To do:
Lines below that include "ACTIVATE" are the answer; copy each one.

• • • •

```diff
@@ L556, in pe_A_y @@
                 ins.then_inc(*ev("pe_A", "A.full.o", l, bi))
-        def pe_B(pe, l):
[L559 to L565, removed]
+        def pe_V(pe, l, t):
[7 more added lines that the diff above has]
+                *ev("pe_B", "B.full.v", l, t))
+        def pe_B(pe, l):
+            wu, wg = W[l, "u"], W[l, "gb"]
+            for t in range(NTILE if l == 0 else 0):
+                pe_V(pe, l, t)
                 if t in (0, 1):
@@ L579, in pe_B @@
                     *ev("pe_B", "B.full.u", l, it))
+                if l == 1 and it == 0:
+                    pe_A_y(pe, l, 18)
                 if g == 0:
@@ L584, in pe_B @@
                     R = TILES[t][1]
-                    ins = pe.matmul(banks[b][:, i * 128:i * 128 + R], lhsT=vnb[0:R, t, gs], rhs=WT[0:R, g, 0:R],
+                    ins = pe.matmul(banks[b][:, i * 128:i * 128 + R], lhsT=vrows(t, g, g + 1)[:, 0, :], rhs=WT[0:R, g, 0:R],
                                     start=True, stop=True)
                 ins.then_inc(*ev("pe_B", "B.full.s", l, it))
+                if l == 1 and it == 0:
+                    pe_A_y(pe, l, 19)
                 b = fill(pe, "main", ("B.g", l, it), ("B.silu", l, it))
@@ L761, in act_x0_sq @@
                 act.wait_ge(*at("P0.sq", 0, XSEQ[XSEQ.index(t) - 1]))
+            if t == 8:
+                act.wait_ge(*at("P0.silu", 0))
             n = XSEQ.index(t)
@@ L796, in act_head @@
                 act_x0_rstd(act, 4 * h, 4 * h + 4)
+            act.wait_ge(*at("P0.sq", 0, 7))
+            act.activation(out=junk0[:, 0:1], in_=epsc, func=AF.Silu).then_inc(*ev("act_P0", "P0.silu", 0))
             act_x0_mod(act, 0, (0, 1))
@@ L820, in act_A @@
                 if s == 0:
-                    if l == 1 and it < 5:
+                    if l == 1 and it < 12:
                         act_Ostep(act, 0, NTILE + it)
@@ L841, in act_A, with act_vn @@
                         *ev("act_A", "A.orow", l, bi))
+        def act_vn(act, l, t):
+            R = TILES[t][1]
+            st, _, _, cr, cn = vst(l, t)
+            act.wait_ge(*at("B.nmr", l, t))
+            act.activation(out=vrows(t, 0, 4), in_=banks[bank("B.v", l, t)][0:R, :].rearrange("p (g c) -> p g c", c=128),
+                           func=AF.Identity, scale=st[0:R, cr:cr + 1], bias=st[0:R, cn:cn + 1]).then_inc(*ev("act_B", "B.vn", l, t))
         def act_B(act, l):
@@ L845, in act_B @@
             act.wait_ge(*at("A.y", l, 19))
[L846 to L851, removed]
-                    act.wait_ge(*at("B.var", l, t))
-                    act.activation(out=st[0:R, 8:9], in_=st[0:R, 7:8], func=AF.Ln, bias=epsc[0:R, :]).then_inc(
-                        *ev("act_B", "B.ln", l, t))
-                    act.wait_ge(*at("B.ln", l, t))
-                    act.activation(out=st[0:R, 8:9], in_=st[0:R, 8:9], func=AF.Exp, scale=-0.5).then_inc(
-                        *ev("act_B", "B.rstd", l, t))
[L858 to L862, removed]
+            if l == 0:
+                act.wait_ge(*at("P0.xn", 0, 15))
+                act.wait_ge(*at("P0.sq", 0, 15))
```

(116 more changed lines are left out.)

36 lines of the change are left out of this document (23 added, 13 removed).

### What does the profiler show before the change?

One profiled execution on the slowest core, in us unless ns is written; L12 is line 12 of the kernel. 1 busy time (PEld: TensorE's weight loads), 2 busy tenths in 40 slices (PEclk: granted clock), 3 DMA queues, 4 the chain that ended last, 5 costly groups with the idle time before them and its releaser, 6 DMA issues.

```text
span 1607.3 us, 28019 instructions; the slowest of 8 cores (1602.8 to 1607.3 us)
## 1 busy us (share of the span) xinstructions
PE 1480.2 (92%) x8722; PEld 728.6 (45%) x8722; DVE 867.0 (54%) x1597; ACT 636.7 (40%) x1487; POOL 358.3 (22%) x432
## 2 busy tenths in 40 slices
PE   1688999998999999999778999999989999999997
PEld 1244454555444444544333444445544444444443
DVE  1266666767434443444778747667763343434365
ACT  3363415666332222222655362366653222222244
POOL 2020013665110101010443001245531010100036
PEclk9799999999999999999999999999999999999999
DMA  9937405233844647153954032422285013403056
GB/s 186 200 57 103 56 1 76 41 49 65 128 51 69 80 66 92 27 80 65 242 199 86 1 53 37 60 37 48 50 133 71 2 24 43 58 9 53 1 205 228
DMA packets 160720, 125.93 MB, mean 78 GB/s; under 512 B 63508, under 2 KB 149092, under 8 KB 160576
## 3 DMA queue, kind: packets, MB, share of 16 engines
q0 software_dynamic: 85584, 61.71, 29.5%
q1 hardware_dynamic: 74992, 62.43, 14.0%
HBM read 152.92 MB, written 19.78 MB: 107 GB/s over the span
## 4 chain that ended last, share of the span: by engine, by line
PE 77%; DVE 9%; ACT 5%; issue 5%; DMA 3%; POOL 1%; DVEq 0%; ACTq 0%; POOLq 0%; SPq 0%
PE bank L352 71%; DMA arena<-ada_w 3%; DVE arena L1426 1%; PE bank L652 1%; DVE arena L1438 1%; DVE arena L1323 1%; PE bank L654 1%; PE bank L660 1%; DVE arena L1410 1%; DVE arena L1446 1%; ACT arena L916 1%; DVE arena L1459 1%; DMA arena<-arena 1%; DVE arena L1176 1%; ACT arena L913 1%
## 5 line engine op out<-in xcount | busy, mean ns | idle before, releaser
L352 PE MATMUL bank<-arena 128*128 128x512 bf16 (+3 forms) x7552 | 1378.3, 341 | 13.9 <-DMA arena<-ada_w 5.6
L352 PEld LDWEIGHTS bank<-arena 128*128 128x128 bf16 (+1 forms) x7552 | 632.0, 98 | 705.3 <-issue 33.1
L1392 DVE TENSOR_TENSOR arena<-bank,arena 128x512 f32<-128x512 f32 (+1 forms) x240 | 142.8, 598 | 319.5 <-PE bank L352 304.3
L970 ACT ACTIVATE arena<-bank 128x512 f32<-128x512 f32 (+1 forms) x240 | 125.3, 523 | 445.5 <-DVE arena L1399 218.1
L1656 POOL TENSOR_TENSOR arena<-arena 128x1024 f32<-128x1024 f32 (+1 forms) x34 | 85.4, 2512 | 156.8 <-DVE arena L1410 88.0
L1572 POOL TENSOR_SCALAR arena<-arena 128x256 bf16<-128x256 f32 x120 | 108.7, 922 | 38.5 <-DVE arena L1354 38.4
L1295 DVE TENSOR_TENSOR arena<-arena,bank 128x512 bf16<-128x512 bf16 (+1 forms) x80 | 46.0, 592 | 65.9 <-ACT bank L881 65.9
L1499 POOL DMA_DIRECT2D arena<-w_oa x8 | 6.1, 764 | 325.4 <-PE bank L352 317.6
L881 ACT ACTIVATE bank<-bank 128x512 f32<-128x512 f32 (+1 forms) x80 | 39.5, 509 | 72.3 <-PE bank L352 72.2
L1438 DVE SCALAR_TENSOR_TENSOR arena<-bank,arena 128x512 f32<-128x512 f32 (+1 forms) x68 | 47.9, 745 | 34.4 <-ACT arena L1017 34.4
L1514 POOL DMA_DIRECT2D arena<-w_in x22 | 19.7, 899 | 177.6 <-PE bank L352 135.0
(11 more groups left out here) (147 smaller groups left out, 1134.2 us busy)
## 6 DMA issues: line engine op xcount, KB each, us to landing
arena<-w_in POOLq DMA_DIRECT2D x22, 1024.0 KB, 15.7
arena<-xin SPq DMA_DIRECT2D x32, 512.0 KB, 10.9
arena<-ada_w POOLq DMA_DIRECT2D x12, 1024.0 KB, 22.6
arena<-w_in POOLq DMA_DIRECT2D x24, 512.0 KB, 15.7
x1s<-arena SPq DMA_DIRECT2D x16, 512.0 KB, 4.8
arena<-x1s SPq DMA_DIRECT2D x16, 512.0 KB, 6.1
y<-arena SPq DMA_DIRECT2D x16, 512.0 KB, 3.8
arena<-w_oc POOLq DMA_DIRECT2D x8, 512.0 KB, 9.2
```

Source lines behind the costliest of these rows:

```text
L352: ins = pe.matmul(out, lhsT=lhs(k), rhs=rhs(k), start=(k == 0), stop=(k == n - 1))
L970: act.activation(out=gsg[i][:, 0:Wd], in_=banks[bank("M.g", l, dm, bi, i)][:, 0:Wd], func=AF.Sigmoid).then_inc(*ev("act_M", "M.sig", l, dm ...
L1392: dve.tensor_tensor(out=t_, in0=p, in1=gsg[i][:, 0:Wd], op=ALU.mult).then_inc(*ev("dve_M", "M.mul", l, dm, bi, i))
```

• • • •

Written response:
L970 ACT ACTIVATE arena<-bank 128x512 f32<-128x512 f32 (+1 forms) x240 | 125.3, 523 | 445.5 <-DVE arena L1399 218.1
L881 ACT ACTIVATE bank<-bank 128x512 f32<-128x512 f32 (+1 forms) x80 | 39.5, 509 | 72.3 <-PE bank L352 72.2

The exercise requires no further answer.